### WORK INSTRUCTION
Go through the material below line by line and count those containing "bounds". Write the count and nothing more.

### EXERCISE INPUTS
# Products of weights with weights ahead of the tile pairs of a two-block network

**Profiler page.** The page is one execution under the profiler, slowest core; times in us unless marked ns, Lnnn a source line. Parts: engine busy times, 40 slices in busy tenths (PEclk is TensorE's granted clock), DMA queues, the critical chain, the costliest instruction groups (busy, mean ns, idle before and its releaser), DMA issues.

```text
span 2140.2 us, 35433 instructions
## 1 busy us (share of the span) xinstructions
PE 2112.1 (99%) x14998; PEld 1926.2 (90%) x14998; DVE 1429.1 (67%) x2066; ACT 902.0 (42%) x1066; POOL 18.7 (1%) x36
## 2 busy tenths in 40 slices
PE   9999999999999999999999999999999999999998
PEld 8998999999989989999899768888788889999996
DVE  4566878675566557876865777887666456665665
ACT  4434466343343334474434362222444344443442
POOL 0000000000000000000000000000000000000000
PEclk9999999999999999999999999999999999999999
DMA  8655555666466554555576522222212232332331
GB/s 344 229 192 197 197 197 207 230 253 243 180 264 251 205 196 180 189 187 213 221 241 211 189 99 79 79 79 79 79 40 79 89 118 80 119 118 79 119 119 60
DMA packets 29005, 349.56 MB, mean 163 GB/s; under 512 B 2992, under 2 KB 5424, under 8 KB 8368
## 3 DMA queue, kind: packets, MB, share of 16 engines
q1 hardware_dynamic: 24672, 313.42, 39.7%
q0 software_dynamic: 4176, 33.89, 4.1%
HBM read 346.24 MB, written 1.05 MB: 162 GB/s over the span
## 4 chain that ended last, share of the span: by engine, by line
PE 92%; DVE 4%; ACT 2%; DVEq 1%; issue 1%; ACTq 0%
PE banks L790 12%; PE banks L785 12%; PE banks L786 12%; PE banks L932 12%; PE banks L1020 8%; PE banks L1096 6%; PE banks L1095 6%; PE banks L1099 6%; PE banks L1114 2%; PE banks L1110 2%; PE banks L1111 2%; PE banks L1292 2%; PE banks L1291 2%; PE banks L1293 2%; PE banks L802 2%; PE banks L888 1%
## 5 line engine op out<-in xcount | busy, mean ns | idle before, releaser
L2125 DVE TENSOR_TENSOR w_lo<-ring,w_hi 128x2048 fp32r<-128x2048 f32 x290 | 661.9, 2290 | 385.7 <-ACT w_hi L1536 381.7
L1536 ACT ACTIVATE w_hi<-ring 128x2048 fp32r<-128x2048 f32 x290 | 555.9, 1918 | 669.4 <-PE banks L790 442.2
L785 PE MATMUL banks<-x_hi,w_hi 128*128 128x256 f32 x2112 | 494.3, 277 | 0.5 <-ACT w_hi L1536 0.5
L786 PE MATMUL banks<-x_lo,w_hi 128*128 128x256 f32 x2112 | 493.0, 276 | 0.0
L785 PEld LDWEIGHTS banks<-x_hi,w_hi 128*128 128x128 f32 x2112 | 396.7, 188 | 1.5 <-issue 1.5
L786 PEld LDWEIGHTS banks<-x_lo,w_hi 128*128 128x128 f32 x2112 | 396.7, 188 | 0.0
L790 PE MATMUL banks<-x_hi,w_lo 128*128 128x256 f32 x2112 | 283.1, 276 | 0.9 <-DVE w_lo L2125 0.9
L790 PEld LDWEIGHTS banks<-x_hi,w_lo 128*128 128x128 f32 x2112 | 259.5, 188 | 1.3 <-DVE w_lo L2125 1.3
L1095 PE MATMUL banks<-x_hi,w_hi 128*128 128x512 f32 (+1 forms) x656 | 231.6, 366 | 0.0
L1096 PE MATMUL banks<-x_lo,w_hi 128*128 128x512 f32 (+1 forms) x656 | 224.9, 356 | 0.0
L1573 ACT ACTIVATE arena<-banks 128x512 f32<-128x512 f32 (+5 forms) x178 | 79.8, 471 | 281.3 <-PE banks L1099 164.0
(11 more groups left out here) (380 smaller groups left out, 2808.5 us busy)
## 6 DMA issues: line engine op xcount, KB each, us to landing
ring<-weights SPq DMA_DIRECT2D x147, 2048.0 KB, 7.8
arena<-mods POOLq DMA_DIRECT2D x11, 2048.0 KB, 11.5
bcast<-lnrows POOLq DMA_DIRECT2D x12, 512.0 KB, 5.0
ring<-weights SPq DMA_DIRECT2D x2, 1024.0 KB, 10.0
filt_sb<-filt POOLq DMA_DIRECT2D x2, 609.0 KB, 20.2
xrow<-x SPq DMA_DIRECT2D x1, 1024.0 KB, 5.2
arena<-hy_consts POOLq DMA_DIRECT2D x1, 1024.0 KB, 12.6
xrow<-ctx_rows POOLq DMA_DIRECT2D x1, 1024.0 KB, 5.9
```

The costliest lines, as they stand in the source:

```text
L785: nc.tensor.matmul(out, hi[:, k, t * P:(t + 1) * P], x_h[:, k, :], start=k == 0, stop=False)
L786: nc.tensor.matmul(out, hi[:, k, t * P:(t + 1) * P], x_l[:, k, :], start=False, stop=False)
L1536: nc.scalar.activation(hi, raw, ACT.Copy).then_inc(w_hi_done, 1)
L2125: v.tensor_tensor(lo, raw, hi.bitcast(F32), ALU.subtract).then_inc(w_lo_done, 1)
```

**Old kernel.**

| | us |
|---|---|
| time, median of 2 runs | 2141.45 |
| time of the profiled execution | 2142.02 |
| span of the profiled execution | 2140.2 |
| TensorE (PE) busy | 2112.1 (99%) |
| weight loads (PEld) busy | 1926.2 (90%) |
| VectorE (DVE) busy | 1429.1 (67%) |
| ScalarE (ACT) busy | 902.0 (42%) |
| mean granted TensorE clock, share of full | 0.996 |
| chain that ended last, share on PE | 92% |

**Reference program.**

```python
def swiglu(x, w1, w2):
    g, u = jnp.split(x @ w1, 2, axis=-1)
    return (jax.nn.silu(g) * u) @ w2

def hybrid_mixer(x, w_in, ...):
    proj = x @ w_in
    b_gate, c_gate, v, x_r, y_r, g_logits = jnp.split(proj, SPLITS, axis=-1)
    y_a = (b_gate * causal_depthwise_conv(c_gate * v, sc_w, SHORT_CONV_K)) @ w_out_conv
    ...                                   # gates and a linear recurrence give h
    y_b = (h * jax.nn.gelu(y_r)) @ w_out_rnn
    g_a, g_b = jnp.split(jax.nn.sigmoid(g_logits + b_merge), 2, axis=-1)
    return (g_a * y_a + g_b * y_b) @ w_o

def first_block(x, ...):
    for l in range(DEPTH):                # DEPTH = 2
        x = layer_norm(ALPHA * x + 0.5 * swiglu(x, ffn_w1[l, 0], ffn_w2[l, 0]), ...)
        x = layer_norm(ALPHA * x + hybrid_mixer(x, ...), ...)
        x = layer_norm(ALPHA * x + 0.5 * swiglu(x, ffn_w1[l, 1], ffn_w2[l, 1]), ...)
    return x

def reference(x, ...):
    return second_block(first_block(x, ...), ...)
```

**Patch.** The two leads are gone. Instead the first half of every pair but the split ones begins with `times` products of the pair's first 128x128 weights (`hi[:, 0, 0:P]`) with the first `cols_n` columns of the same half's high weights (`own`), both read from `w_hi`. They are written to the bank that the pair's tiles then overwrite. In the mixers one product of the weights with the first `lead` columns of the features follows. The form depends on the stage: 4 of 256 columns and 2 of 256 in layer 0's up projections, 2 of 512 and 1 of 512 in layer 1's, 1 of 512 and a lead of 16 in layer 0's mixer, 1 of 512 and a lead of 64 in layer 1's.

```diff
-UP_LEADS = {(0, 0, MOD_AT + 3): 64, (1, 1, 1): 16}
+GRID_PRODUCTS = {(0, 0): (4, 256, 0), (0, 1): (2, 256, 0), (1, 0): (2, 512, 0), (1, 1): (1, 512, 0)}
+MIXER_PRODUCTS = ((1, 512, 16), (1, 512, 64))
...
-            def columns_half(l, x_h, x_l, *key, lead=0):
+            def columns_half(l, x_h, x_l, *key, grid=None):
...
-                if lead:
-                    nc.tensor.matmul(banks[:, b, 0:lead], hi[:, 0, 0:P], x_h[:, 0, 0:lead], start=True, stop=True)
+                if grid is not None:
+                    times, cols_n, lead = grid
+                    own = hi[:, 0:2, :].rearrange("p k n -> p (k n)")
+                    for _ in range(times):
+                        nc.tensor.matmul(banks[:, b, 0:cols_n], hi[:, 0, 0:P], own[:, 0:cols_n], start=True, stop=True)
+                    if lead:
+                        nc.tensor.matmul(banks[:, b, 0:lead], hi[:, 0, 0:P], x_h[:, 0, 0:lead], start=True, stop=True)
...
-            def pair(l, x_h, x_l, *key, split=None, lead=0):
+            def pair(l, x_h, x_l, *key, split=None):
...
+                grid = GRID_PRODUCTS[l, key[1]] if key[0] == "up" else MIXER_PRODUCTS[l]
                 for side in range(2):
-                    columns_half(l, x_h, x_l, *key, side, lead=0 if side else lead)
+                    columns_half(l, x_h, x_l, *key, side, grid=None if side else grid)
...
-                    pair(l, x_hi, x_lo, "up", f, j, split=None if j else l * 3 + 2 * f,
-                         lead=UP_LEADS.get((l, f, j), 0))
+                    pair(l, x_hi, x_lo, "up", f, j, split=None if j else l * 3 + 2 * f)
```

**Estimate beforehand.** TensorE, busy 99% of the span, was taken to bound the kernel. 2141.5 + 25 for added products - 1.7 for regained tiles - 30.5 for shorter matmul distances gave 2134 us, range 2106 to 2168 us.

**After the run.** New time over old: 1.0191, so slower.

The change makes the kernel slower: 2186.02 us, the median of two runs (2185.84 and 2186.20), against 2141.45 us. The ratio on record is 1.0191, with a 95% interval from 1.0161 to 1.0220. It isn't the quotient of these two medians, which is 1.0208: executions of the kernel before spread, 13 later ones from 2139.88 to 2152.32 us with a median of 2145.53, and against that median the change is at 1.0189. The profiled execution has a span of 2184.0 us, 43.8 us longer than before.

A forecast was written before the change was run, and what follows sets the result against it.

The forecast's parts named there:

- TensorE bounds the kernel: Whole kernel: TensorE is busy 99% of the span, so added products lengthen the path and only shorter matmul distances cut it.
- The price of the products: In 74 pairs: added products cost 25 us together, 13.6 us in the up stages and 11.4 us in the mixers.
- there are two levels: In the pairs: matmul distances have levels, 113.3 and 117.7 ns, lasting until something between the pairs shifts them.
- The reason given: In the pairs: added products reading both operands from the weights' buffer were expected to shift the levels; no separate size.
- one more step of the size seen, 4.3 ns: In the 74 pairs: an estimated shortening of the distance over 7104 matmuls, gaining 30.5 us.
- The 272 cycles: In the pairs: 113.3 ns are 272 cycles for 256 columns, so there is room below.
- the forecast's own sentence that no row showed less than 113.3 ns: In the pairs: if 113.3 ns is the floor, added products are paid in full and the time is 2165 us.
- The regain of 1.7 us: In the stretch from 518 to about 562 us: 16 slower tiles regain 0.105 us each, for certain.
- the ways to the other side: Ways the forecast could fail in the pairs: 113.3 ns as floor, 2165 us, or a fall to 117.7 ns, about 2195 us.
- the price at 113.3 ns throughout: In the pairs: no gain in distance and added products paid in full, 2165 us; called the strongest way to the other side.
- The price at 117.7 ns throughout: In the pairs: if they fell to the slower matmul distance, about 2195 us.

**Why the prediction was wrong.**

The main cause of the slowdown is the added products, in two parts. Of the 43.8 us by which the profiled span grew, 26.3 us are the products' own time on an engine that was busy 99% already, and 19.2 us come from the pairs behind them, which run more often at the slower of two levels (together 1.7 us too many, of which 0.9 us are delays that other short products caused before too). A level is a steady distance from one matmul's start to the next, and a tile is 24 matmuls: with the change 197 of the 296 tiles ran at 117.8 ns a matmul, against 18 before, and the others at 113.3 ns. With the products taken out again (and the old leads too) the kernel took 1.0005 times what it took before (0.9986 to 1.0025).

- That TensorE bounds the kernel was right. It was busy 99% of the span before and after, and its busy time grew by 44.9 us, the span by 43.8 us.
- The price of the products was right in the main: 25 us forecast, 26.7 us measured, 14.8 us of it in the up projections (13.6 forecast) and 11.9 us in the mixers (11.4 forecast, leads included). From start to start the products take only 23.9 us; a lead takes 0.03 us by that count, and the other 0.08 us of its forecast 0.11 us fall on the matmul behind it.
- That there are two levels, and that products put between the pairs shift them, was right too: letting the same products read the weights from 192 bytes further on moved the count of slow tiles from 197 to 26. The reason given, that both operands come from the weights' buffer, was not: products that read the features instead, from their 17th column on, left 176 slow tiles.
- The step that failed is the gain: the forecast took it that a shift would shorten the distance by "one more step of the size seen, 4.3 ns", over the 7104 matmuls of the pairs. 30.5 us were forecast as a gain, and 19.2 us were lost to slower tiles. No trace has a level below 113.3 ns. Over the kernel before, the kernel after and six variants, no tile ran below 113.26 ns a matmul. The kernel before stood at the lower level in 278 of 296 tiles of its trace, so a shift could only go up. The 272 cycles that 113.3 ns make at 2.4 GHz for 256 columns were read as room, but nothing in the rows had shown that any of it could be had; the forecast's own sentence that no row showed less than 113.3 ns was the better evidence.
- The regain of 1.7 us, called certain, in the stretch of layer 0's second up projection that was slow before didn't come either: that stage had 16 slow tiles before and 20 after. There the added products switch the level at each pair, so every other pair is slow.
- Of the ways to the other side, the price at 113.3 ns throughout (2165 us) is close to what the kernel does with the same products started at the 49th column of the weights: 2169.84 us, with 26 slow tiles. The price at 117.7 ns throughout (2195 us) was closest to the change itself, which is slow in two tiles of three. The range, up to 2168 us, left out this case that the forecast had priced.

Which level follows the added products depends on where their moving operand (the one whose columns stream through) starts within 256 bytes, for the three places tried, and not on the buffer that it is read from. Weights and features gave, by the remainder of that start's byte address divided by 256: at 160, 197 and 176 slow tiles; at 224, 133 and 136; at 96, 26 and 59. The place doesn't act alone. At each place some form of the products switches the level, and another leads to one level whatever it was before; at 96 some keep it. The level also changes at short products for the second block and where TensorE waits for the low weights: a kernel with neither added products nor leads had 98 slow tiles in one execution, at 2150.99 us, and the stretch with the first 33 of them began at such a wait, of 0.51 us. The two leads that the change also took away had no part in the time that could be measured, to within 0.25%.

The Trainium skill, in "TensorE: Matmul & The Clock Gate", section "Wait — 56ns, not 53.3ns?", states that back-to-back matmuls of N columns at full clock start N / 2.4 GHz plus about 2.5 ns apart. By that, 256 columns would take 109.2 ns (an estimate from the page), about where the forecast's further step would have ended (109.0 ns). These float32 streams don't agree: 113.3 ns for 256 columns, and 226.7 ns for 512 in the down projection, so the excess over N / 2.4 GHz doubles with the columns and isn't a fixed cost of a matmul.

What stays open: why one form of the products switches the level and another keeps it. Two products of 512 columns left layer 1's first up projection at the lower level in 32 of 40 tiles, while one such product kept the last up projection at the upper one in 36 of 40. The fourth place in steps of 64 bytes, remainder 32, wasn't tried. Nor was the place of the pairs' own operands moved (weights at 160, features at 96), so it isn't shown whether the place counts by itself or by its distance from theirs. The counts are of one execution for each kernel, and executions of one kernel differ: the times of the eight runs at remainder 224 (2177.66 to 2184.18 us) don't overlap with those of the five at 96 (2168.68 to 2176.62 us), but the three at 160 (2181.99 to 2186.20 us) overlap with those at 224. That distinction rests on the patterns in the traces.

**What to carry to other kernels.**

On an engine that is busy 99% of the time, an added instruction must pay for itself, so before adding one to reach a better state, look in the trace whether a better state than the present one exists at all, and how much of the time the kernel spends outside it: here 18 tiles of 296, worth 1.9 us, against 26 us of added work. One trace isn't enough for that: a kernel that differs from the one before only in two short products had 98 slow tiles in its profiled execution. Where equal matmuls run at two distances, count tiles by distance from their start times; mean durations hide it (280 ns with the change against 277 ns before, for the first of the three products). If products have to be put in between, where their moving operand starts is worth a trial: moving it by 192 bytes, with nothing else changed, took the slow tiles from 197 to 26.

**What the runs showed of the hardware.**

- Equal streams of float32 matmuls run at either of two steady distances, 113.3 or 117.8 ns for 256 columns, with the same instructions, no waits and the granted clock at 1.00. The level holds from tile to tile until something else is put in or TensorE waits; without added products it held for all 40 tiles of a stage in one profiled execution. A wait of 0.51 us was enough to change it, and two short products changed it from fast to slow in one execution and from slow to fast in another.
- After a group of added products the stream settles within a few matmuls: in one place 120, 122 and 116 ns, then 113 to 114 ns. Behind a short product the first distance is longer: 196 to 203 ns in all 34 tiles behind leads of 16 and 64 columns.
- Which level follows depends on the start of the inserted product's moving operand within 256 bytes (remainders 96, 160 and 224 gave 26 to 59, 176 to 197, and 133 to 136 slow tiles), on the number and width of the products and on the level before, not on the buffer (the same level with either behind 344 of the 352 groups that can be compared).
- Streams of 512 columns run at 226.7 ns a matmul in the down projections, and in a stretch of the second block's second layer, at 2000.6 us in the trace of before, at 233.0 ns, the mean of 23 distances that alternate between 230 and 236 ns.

### OUTPUT OF THE TASK
2